# [EXERCISE PROMPT]
Keep every line of the data below that has the string "else" and present those lines.

(Records from a data source)
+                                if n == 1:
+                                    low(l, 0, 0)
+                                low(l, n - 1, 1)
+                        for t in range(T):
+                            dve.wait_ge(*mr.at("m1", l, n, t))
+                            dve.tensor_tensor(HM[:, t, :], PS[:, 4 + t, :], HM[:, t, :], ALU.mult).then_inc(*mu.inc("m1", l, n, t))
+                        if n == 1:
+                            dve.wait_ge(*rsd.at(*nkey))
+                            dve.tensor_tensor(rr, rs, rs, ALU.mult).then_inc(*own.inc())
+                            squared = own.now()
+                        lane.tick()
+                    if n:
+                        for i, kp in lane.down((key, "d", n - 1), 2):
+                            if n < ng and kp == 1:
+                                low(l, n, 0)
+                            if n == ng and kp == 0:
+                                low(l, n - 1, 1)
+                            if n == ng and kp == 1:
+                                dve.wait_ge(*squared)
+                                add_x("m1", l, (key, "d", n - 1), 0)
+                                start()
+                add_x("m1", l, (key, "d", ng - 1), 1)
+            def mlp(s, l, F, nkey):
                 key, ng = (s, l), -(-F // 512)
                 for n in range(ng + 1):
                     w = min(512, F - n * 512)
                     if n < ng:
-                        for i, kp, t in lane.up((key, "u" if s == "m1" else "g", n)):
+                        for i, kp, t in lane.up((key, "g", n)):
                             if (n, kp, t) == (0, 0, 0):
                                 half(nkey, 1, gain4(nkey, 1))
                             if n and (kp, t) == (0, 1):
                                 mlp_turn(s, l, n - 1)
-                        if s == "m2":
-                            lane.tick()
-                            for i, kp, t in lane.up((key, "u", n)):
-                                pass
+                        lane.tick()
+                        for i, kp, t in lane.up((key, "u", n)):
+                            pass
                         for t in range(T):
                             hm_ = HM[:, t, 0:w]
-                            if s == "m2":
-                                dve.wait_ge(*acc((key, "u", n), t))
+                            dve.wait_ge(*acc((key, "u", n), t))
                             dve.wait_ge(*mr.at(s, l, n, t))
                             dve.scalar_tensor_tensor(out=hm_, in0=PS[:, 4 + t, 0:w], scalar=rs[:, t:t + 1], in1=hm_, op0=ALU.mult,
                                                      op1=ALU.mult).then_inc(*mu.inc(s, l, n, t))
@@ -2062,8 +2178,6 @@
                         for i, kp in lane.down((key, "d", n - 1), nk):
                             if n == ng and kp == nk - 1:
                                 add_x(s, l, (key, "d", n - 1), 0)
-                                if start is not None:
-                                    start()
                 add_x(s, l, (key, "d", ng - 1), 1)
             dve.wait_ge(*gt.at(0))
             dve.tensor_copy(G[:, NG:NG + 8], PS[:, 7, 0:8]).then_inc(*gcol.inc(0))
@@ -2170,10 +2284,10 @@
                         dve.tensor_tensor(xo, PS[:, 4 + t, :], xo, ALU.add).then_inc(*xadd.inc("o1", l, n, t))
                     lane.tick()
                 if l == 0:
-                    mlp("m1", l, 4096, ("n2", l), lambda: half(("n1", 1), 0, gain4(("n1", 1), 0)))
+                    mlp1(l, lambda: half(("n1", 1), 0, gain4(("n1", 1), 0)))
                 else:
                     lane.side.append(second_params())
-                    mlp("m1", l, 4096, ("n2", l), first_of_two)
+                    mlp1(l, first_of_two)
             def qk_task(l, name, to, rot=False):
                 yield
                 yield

# [RESPONSE TO THE TASK]
-                        for i, kp, t in lane.up((key, "u" if s == "m1" else "g", n)):
                 else:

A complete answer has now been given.